- **WHAT TO WORK ON**
When you reach the line with "B_ROPE_DIM = 32" in the listing below, transcribe it and each line after it up to and including the line with "(DEPTH, B_KV_RANK, B_HEADS", exactly and with nothing else.

- **GIVEN DATA**
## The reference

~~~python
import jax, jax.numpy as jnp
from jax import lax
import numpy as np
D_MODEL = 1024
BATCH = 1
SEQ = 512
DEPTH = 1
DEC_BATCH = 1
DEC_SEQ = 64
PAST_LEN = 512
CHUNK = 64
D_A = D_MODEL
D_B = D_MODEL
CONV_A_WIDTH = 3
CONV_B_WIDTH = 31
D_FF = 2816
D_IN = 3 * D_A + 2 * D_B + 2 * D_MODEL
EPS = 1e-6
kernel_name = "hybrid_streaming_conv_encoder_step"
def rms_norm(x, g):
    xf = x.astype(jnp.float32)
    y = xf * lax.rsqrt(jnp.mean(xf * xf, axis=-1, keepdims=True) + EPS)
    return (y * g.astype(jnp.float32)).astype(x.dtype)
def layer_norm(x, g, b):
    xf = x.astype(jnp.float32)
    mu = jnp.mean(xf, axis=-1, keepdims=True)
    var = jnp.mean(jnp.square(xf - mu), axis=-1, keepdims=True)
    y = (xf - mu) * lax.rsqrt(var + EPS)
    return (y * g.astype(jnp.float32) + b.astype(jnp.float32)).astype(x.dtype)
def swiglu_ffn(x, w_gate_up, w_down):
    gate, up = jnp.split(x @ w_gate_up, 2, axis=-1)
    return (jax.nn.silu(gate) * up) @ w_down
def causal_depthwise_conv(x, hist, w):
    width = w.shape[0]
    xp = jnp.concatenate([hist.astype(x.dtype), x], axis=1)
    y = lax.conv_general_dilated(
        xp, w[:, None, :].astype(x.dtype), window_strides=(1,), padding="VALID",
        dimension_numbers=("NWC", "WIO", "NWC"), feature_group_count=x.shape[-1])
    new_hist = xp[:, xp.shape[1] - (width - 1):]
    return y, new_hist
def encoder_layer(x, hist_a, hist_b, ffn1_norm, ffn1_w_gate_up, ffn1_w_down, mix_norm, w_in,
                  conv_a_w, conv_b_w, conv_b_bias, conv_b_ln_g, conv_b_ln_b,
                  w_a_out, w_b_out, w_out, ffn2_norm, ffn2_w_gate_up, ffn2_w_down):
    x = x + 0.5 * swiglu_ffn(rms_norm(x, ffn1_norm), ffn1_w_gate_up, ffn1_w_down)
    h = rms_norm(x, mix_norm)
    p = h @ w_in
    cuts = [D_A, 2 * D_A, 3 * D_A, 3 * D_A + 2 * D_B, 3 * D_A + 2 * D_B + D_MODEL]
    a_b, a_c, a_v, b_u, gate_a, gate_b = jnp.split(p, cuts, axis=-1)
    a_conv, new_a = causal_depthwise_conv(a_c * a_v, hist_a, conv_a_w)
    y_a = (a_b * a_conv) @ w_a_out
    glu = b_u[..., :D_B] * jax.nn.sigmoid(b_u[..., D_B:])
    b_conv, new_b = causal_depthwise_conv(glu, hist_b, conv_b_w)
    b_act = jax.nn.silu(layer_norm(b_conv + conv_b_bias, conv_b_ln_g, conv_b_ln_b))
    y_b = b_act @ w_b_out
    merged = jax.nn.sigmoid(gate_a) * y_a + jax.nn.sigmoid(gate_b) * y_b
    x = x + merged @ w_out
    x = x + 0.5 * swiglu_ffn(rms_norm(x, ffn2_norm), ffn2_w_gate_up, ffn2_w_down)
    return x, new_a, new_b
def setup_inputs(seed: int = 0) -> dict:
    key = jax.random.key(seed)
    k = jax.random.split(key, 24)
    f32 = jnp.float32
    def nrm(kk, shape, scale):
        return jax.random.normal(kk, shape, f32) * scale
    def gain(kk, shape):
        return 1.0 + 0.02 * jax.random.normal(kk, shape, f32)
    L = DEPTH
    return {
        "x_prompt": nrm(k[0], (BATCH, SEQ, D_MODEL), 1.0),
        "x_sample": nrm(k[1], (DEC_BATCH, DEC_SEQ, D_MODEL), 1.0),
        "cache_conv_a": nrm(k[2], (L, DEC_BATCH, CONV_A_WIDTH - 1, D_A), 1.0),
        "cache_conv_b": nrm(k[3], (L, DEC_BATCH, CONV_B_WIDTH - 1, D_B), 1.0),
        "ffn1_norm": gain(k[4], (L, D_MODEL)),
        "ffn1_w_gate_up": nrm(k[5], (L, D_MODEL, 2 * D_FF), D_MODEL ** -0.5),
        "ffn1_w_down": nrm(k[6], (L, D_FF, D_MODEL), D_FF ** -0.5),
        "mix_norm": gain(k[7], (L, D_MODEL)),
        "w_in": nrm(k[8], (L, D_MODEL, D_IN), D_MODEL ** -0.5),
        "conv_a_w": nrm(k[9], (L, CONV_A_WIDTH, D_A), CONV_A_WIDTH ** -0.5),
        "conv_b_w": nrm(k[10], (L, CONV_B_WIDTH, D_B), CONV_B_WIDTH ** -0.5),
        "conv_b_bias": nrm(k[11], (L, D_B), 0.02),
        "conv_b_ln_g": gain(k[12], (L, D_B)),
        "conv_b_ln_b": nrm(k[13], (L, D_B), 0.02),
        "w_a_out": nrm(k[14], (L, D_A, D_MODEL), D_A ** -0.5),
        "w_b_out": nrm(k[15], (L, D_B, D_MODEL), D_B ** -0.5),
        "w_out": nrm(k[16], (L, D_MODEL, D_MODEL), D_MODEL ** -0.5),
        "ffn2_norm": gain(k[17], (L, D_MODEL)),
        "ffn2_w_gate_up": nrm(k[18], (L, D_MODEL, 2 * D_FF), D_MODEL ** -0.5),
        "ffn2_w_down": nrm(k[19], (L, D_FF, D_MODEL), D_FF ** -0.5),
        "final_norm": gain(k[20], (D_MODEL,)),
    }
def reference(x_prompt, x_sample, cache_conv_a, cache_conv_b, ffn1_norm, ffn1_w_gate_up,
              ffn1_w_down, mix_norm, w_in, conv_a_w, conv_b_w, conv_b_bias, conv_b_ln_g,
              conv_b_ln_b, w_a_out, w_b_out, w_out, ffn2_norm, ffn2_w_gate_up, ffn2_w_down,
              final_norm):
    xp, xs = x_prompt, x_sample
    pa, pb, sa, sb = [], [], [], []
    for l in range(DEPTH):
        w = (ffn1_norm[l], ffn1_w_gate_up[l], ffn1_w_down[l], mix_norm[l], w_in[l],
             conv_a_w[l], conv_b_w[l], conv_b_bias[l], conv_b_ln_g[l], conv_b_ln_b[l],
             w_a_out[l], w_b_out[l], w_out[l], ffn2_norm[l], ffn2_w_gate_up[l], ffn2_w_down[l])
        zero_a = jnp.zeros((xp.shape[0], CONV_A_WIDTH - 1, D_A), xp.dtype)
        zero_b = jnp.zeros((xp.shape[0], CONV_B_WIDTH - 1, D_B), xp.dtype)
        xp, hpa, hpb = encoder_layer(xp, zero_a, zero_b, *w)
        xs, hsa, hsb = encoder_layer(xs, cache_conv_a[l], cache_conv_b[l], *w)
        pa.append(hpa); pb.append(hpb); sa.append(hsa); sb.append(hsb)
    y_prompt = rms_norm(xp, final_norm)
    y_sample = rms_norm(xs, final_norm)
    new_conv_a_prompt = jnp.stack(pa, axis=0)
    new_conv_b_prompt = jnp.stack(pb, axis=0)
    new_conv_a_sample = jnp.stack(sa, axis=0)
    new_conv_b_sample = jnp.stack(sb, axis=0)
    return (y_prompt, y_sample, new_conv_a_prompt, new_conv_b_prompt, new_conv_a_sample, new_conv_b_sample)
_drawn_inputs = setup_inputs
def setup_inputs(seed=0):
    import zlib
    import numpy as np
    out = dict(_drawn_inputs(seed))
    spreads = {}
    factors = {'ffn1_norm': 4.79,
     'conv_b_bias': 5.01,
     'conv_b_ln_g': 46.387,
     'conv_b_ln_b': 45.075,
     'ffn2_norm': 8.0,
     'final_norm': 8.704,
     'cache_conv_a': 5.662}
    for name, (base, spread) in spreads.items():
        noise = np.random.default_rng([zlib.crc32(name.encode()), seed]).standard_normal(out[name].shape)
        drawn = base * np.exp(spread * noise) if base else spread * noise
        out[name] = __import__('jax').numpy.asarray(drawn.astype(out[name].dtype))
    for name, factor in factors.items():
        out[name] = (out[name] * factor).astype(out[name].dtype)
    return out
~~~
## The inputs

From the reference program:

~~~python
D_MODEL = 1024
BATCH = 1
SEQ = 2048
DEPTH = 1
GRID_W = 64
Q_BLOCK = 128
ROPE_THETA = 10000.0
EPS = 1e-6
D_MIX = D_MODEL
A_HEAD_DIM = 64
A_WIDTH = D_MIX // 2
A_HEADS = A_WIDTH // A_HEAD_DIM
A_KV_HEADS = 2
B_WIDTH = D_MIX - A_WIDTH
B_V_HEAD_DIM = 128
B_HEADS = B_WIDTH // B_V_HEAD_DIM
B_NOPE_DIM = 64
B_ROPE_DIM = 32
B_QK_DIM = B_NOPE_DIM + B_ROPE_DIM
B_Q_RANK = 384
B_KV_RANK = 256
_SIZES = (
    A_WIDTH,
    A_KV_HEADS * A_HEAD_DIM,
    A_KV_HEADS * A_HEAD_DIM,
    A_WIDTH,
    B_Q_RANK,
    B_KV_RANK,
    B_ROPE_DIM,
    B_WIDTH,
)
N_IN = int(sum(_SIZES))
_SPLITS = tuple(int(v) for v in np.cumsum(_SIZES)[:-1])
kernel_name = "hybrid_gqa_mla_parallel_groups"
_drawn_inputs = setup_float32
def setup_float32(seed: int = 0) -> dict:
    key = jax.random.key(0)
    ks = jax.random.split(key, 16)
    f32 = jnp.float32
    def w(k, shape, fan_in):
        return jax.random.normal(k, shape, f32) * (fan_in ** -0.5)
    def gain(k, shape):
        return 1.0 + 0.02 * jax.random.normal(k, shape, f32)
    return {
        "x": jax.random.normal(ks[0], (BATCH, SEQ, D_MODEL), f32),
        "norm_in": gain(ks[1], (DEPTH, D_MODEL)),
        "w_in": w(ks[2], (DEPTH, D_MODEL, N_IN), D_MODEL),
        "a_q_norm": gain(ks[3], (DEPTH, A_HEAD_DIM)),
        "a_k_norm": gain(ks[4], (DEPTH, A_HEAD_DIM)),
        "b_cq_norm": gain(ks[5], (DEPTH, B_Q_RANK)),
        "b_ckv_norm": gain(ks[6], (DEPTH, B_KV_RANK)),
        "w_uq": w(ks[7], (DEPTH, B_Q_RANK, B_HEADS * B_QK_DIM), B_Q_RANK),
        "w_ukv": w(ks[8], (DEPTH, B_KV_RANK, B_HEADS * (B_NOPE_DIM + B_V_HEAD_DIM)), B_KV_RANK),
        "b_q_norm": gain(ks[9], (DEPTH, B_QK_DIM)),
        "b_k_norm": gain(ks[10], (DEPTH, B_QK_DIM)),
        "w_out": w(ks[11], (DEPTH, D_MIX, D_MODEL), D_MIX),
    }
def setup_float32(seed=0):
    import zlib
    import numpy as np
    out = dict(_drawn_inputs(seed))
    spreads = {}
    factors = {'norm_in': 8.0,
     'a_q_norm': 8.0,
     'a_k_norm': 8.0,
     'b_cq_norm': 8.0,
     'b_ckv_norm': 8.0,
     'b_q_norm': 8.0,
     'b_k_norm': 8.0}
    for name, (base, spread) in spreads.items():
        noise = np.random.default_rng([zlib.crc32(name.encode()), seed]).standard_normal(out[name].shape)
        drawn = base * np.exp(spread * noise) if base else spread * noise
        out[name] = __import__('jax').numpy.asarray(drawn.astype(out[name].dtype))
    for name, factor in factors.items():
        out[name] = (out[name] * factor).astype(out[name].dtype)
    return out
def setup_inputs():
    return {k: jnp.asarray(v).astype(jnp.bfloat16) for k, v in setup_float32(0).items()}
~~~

- **COMPLETED TASK**
B_ROPE_DIM = 32
B_QK_DIM = B_NOPE_DIM + B_ROPE_DIM
B_Q_RANK = 384
B_KV_RANK = 256
_SIZES = (
    A_WIDTH,
    A_KV_HEADS * A_HEAD_DIM,
    A_KV_HEADS * A_HEAD_DIM,
    A_WIDTH,
    B_Q_RANK,
    B_KV_RANK,
    B_ROPE_DIM,
    B_WIDTH,
)
N_IN = int(sum(_SIZES))
_SPLITS = tuple(int(v) for v in np.cumsum(_SIZES)[:-1])
kernel_name = "hybrid_gqa_mla_parallel_groups"
_drawn_inputs = setup_float32
def setup_float32(seed: int = 0) -> dict:
    key = jax.random.key(0)
    ks = jax.random.split(key, 16)
    f32 = jnp.float32
    def w(k, shape, fan_in):
        return jax.random.normal(k, shape, f32) * (fan_in ** -0.5)
    def gain(k, shape):
        return 1.0 + 0.02 * jax.random.normal(k, shape, f32)
    return {
        "x": jax.random.normal(ks[0], (BATCH, SEQ, D_MODEL), f32),
        "norm_in": gain(ks[1], (DEPTH, D_MODEL)),
        "w_in": w(ks[2], (DEPTH, D_MODEL, N_IN), D_MODEL),
        "a_q_norm": gain(ks[3], (DEPTH, A_HEAD_DIM)),
        "a_k_norm": gain(ks[4], (DEPTH, A_HEAD_DIM)),
        "b_cq_norm": gain(ks[5], (DEPTH, B_Q_RANK)),
        "b_ckv_norm": gain(ks[6], (DEPTH, B_KV_RANK)),
        "w_uq": w(ks[7], (DEPTH, B_Q_RANK, B_HEADS * B_QK_DIM), B_Q_RANK),
        "w_ukv": w(ks[8], (DEPTH, B_KV_RANK, B_HEADS * (B_NOPE_DIM + B_V_HEAD_DIM)), B_KV_RANK),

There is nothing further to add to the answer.